##### Dataset records

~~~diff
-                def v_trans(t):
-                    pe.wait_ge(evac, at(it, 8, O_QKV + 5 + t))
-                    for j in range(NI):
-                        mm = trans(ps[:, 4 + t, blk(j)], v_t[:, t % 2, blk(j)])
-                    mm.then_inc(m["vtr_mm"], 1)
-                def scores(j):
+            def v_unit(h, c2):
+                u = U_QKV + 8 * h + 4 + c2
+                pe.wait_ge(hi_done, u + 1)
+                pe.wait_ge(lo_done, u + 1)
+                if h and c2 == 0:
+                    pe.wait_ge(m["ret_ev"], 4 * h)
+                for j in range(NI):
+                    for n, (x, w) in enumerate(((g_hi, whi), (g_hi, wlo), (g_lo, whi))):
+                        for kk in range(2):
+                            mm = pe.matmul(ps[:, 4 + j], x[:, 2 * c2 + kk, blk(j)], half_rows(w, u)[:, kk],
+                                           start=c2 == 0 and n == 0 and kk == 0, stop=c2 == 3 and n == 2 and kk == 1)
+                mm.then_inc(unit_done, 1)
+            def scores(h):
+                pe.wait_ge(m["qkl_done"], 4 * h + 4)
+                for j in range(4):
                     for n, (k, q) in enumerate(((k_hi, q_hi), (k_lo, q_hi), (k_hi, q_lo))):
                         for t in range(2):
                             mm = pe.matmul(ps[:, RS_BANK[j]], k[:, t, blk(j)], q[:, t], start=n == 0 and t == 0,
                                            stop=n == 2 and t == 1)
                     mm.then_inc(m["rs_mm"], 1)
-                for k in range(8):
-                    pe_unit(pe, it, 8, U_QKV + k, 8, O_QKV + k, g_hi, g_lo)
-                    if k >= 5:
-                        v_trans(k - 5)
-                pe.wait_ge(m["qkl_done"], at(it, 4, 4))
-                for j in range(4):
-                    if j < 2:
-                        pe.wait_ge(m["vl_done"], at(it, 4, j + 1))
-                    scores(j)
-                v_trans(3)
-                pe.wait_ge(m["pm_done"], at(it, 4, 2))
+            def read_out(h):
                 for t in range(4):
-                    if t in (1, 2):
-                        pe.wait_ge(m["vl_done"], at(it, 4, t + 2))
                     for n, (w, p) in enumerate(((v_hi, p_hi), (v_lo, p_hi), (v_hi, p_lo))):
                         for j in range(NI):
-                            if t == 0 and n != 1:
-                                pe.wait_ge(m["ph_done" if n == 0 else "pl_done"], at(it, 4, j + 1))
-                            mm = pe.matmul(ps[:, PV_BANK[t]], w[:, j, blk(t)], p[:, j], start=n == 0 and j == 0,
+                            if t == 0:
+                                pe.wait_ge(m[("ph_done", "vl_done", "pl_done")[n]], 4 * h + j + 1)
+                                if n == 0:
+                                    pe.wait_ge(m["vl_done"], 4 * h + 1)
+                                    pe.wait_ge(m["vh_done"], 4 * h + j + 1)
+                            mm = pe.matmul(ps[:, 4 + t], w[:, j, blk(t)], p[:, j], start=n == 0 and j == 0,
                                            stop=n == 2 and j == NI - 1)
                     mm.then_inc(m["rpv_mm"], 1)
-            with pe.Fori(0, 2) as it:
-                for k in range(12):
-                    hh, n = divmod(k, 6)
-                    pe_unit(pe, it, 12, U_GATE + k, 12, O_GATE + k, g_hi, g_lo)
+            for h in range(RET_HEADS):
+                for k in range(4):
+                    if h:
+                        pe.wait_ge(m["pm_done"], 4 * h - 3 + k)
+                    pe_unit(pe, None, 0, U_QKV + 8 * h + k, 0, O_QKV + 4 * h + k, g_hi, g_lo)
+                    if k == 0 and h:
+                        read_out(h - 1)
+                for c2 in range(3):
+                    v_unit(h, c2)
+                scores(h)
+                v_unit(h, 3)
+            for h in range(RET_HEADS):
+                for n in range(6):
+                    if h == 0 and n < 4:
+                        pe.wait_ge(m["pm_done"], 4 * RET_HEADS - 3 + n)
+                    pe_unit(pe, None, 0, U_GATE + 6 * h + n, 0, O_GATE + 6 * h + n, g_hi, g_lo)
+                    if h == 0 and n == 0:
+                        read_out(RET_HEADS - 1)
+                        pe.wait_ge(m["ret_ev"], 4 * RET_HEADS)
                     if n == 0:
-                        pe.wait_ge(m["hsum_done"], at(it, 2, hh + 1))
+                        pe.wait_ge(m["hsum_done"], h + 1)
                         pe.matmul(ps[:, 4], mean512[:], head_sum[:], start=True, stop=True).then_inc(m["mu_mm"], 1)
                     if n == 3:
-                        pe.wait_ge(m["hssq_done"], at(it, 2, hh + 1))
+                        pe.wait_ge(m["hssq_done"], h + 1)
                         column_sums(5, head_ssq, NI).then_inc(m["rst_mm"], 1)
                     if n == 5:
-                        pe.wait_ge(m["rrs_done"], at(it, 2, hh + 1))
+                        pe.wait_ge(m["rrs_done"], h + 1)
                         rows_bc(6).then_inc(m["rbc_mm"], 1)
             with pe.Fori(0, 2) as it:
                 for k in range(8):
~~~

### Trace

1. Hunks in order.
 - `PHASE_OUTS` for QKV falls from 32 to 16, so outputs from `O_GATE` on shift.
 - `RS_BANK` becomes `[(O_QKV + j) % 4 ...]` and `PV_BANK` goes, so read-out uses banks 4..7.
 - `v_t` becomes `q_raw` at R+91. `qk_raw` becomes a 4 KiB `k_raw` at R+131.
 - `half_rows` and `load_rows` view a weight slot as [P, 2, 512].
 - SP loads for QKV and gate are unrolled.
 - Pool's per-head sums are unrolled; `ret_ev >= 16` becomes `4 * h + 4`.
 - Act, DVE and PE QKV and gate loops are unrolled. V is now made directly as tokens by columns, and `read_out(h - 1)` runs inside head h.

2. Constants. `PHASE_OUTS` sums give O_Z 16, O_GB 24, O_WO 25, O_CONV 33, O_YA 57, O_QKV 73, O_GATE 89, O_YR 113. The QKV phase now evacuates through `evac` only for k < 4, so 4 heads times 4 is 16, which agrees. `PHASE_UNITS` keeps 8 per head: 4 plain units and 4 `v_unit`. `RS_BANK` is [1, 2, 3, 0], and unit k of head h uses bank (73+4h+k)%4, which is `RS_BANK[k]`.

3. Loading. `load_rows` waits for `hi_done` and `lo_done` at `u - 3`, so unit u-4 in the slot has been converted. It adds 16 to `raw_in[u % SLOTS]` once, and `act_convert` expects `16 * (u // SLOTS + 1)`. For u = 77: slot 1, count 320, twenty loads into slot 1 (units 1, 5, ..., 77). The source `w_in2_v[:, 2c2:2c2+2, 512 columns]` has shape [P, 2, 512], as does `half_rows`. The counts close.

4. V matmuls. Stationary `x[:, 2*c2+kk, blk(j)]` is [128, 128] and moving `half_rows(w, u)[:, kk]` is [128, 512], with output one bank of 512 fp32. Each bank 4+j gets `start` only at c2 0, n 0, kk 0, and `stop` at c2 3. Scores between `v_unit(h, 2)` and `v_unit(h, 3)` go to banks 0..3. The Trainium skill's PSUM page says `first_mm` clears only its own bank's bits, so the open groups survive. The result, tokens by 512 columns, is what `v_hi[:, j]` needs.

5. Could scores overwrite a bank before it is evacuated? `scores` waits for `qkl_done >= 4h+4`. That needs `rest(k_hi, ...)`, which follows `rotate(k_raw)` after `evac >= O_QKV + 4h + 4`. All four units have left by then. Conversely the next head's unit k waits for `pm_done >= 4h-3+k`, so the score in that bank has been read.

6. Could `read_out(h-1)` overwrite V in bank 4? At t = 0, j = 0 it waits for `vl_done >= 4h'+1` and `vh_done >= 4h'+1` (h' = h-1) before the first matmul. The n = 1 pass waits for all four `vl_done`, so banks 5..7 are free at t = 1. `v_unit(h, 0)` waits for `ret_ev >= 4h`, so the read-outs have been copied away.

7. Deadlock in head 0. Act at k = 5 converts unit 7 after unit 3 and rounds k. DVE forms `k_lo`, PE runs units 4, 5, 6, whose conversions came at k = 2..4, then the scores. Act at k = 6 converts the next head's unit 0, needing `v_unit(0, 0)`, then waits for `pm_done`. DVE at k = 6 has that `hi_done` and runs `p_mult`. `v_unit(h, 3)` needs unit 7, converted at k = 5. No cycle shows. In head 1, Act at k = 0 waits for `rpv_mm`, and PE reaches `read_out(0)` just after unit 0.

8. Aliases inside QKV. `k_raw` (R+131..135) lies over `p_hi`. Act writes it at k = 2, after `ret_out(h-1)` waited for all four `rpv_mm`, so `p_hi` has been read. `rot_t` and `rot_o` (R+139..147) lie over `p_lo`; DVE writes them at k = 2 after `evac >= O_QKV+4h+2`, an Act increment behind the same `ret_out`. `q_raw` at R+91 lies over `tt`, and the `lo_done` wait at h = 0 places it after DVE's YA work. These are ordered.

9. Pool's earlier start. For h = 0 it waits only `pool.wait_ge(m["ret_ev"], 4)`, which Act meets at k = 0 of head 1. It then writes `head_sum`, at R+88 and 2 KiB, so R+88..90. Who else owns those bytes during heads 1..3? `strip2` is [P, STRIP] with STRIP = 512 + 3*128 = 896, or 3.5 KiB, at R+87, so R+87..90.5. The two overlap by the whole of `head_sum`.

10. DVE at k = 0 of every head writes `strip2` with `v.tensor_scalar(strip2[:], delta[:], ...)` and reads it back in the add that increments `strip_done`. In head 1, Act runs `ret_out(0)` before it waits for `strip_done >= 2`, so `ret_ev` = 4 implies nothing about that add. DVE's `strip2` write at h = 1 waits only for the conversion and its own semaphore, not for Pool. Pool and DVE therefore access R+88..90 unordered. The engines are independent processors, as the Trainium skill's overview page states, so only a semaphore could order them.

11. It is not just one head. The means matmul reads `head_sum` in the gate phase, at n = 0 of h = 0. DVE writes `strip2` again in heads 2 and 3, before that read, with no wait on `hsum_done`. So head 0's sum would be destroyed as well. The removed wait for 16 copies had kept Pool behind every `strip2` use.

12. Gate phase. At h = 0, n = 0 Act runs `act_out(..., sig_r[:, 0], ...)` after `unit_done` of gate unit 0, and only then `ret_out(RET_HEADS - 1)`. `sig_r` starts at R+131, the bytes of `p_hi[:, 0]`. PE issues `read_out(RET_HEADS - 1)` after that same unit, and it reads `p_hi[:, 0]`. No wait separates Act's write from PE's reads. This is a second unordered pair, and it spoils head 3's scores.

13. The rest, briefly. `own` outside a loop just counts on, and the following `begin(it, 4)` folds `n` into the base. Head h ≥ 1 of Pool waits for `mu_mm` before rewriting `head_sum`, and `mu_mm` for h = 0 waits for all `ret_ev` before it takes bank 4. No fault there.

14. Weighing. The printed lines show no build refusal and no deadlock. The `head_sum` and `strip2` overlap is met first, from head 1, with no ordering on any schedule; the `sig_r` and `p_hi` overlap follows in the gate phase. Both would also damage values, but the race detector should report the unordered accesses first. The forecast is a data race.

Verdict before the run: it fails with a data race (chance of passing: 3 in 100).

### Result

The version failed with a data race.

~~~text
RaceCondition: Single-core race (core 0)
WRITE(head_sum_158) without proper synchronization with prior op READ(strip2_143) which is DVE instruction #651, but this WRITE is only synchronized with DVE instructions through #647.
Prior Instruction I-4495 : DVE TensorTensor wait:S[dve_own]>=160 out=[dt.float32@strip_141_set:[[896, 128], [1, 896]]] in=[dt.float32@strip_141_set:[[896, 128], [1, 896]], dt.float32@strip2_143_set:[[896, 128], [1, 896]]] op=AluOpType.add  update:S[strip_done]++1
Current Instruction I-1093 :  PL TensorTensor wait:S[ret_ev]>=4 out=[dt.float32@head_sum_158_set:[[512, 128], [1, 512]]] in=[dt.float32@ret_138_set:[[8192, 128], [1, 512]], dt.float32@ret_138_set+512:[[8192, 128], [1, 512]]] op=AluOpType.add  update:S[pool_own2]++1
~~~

##########

→ **Your objective**
Wherever the string "behind" occurs in the data, copy the line that holds it.

→ **Expected answer**
8. Aliases inside QKV. `k_raw` (R+131..135) lies over `p_hi`. Act writes it at k = 2, after `ret_out(h-1)` waited for all four `rpv_mm`, so `p_hi` has been read. `rot_t` and `rot_o` (R+139..147) lie over `p_lo`; DVE writes them at k = 2 after `evac >= O_QKV+4h+2`, an Act increment behind the same `ret_out`. `q_raw` at R+91 lies over `tt`, and the `lo_done` wait at h = 0 places it after DVE's YA work. These are ordered.
11. It is not just one head. The means matmul reads `head_sum` in the gate phase, at n = 0 of h = 0. DVE writes `strip2` again in heads 2 and 3, before that read, with no wait on `hsum_done`. So head 0's sum would be destroyed as well. The removed wait for 16 copies had kept Pool behind every `strip2` use.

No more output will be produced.